• **AIM OF THE TASK**
Copy each line of the data that has "touches" in it.

Stored records:
+ + + + + + +

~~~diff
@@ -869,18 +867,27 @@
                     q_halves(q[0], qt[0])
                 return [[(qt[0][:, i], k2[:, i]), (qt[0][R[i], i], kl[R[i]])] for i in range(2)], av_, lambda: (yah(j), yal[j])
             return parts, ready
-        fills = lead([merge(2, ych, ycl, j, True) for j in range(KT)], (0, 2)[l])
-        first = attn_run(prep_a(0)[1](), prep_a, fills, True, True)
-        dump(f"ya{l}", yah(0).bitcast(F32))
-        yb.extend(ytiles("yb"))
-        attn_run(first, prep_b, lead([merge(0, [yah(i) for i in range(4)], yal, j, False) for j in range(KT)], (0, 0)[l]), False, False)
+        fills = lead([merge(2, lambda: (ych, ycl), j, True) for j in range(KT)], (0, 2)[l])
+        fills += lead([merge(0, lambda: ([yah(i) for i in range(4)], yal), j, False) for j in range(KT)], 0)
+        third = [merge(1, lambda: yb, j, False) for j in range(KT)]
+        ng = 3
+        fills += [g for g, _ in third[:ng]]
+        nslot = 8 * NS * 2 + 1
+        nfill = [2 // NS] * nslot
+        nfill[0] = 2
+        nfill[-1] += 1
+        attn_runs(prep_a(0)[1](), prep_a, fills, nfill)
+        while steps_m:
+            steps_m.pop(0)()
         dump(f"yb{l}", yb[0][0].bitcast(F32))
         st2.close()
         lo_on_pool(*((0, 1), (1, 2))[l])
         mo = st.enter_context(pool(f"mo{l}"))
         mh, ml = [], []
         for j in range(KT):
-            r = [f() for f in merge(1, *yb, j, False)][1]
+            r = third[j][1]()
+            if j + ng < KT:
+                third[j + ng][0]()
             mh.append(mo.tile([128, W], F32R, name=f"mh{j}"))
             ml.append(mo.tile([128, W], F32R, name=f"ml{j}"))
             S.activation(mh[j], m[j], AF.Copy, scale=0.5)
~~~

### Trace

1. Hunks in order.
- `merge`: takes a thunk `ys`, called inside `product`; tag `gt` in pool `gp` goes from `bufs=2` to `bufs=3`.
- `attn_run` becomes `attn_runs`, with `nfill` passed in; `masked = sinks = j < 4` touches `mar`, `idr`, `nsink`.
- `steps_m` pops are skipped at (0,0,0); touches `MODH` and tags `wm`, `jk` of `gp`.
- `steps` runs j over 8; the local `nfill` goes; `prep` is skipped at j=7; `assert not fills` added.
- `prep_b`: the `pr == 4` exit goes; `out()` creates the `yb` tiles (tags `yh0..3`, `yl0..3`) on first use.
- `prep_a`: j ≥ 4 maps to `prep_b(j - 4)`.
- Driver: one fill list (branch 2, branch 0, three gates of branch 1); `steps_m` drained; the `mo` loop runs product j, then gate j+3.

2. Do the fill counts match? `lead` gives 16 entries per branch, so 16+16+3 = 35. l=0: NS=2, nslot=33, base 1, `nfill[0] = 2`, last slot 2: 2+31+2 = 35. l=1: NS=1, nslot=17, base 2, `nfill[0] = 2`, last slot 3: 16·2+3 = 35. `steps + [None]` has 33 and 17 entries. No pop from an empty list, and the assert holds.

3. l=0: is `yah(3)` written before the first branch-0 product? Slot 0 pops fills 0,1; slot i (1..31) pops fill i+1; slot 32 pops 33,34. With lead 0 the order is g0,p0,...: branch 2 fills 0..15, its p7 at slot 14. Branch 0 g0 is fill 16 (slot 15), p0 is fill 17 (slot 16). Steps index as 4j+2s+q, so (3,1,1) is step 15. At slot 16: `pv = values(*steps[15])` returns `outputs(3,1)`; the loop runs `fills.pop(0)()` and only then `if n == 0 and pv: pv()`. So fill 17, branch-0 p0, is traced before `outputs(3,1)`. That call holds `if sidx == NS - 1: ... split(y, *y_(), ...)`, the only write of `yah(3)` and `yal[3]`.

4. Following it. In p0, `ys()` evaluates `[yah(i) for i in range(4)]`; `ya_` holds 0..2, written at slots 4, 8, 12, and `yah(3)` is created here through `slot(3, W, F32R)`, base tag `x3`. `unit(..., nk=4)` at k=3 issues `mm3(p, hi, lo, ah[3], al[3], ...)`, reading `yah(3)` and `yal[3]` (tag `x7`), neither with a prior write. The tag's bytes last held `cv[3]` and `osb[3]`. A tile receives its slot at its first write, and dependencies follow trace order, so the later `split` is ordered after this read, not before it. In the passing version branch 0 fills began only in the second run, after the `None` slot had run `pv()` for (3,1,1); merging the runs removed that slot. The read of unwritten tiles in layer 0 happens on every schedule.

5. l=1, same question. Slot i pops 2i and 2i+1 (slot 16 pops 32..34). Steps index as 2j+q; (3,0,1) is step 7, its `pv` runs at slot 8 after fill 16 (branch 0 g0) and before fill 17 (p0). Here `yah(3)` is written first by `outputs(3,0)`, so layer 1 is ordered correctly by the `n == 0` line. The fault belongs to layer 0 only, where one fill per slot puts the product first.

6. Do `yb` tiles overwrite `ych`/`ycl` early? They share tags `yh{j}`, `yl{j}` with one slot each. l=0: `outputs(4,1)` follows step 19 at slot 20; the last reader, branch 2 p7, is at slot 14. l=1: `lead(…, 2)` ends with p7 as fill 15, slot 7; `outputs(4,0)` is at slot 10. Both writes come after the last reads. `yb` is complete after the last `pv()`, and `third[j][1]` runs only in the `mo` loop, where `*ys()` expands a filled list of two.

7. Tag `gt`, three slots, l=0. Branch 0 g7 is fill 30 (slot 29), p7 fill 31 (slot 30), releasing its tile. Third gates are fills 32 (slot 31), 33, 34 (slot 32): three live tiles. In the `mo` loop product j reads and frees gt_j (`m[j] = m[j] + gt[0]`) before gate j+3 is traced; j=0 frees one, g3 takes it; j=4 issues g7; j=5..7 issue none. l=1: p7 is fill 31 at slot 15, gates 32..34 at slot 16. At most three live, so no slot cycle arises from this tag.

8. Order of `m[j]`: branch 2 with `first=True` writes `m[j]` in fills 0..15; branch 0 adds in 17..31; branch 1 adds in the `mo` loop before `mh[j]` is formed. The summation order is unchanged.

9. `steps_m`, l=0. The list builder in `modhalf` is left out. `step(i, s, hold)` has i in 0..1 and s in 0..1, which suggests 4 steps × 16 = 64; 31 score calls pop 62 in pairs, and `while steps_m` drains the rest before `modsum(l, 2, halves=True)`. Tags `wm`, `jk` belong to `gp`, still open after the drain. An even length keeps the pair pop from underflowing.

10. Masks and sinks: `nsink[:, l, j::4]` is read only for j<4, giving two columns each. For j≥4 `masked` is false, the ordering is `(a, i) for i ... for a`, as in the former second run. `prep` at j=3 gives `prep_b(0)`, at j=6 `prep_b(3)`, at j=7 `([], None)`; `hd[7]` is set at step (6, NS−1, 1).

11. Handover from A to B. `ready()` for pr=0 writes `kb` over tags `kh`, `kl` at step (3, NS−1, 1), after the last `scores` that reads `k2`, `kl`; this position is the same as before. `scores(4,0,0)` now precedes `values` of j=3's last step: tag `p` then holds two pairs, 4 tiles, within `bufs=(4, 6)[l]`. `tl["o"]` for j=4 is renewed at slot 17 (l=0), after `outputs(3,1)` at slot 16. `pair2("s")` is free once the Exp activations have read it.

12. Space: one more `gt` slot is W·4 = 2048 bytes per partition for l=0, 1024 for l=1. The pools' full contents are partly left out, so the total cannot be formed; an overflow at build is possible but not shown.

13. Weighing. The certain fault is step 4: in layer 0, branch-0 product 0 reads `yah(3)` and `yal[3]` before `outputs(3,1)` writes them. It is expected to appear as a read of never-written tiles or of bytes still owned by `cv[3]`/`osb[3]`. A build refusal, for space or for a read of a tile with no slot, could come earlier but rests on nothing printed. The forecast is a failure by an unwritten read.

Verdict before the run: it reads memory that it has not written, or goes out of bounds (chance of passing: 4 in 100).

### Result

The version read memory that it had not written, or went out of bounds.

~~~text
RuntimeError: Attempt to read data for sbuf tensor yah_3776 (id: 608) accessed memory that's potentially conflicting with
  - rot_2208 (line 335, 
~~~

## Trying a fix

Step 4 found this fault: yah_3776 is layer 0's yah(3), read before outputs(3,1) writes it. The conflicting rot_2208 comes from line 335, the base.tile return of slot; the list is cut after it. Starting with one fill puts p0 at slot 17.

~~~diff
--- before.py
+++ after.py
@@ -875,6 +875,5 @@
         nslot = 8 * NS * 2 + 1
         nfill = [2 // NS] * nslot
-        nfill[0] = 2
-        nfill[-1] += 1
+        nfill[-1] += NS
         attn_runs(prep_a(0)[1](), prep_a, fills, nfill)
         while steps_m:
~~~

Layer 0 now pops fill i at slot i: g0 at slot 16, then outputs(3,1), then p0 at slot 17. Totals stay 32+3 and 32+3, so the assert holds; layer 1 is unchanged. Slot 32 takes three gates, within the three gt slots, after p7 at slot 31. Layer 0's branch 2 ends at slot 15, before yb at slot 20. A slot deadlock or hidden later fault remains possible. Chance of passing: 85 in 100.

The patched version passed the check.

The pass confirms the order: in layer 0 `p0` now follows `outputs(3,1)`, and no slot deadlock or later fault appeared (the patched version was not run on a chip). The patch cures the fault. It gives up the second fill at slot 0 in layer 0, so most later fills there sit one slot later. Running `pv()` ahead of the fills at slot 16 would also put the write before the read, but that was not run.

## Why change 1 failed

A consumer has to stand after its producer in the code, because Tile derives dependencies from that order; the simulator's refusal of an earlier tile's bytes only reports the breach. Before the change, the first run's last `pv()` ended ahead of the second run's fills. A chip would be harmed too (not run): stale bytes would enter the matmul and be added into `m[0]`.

+ + + + + + +

• **REPLY**
- `attn_run` becomes `attn_runs`, with `nfill` passed in; `masked = sinks = j < 4` touches `mar`, `idr`, `nsink`.
- `steps_m` pops are skipped at (0,0,0); touches `MODH` and tags `wm`, `jk` of `gp`.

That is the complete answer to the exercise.